-- Exercise data follows --

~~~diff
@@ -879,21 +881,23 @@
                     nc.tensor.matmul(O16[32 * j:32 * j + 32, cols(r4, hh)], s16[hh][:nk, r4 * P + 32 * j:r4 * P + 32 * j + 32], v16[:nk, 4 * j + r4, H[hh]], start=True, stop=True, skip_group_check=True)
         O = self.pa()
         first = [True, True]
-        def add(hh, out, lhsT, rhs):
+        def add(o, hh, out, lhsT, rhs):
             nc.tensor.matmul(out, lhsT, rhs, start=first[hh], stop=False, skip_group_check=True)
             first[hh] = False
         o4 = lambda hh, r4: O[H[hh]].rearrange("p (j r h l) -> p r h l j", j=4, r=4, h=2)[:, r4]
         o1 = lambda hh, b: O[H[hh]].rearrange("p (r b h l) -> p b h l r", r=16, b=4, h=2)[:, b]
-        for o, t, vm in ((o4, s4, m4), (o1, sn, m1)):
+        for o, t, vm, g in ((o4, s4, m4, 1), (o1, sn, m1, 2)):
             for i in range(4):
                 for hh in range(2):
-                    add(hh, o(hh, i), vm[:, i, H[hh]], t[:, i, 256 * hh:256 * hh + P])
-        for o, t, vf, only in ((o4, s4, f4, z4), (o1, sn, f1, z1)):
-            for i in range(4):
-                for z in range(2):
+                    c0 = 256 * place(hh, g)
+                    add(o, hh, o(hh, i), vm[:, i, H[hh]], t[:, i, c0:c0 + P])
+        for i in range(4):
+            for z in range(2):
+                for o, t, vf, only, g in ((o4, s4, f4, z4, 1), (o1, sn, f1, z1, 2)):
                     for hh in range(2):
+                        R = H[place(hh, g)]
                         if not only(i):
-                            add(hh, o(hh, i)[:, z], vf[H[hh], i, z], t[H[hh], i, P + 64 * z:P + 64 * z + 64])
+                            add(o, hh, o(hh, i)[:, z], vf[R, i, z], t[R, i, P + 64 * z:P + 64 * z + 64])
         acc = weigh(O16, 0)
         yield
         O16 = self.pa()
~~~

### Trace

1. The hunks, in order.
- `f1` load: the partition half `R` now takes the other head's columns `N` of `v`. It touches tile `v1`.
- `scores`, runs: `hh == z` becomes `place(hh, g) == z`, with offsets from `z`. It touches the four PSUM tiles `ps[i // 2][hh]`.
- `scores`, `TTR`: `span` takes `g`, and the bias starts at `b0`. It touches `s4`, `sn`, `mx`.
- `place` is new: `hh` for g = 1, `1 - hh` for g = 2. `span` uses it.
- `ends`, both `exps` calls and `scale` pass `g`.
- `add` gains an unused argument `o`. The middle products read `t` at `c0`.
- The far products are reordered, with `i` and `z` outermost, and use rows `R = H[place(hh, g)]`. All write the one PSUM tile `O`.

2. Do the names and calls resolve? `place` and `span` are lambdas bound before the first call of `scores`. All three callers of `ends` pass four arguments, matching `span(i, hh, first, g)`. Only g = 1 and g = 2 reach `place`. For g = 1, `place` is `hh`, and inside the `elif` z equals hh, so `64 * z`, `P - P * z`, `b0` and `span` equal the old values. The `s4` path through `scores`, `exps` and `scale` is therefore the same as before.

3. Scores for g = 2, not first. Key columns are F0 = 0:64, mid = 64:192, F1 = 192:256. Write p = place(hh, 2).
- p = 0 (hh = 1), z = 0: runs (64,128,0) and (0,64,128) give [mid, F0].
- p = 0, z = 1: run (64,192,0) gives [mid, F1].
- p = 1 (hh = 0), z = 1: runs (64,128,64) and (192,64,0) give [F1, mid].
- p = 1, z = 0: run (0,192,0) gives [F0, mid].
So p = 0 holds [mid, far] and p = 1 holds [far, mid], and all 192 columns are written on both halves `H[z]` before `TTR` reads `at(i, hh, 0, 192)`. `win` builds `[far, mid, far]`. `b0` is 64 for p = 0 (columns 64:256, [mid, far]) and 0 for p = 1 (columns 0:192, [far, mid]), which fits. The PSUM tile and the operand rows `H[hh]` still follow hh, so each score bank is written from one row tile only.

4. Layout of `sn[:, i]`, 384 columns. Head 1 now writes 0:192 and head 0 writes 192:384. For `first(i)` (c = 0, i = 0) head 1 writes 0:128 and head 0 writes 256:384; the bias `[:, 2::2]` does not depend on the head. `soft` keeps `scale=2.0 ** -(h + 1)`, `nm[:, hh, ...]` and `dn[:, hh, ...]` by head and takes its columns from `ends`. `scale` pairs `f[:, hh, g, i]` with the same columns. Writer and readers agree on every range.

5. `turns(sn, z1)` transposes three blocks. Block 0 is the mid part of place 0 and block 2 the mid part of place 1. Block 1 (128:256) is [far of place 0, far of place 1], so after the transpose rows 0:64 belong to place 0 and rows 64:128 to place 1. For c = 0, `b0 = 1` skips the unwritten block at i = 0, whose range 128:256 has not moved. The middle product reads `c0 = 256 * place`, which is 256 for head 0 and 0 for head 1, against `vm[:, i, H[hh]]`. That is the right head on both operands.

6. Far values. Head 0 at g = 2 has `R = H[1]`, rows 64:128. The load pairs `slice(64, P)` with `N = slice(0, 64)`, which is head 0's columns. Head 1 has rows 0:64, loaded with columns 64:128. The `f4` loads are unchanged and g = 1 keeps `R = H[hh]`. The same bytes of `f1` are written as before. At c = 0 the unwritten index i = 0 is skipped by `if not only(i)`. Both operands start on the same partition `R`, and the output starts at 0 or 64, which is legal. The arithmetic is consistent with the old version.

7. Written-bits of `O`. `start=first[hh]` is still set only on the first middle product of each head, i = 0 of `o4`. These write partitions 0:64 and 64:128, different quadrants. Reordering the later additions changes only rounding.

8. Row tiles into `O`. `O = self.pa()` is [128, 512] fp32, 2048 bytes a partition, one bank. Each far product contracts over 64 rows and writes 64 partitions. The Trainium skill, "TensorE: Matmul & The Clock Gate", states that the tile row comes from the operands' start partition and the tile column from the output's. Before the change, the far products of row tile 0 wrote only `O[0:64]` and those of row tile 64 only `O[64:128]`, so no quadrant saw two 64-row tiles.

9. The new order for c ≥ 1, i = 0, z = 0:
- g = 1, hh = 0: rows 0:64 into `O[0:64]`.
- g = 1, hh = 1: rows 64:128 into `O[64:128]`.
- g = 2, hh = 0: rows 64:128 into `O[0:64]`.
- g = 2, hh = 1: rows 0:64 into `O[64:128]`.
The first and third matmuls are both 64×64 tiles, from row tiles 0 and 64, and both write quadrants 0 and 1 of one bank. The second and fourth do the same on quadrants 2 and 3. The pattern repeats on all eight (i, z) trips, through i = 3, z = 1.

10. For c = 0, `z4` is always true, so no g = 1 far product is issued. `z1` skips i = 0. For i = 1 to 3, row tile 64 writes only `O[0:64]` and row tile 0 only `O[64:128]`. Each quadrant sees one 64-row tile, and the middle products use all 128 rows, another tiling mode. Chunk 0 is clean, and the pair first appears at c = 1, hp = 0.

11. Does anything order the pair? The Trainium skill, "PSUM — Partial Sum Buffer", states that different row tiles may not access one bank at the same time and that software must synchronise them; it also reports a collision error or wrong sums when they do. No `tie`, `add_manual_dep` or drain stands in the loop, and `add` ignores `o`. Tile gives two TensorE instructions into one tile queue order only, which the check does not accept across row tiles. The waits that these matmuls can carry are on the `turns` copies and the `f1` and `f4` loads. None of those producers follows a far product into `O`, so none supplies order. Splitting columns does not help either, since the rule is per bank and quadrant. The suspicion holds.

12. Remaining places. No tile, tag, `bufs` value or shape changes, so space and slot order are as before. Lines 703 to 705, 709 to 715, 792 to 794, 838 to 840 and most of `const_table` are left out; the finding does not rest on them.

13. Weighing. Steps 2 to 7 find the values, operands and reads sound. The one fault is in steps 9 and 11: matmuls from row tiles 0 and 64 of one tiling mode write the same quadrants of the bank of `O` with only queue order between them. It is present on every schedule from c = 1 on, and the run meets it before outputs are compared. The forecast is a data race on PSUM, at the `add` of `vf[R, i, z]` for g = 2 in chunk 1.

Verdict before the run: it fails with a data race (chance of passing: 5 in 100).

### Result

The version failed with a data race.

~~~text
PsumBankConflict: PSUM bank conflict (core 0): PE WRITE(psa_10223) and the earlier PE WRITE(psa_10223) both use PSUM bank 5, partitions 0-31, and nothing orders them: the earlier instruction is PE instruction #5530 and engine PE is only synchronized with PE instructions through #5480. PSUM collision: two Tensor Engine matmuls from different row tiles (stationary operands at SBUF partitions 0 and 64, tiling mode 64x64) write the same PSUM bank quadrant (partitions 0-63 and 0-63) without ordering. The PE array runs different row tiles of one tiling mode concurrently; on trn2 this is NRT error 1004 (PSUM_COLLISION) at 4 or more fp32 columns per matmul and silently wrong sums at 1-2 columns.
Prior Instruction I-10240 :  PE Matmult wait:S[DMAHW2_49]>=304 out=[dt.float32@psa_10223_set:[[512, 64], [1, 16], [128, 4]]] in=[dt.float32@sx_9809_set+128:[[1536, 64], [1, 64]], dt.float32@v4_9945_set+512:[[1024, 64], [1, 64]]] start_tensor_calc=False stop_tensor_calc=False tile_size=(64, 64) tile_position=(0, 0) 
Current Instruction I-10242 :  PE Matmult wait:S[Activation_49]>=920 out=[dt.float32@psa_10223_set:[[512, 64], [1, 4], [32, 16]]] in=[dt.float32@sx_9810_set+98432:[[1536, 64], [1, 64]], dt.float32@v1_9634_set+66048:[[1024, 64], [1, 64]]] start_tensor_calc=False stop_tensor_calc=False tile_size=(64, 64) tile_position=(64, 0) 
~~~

-- Exercise data concluded --

All lines in the data that contain the word "bias" should be copied.

- `scores`, `TTR`: `span` takes `g`, and the bias starts at `b0`. It touches `s4`, `sn`, `mx`.
4. Layout of `sn[:, i]`, 384 columns. Head 1 now writes 0:192 and head 0 writes 192:384. For `first(i)` (c = 0, i = 0) head 1 writes 0:128 and head 0 writes 256:384; the bias `[:, 2::2]` does not depend on the head. `soft` keeps `scale=2.0 ** -(h + 1)`, `nm[:, hh, ...]` and `dn[:, hh, ...]` by head and takes its columns from `ends`. `scale` pairs `f[:, hh, g, i]` with the same columns. Writer and readers agree on every range.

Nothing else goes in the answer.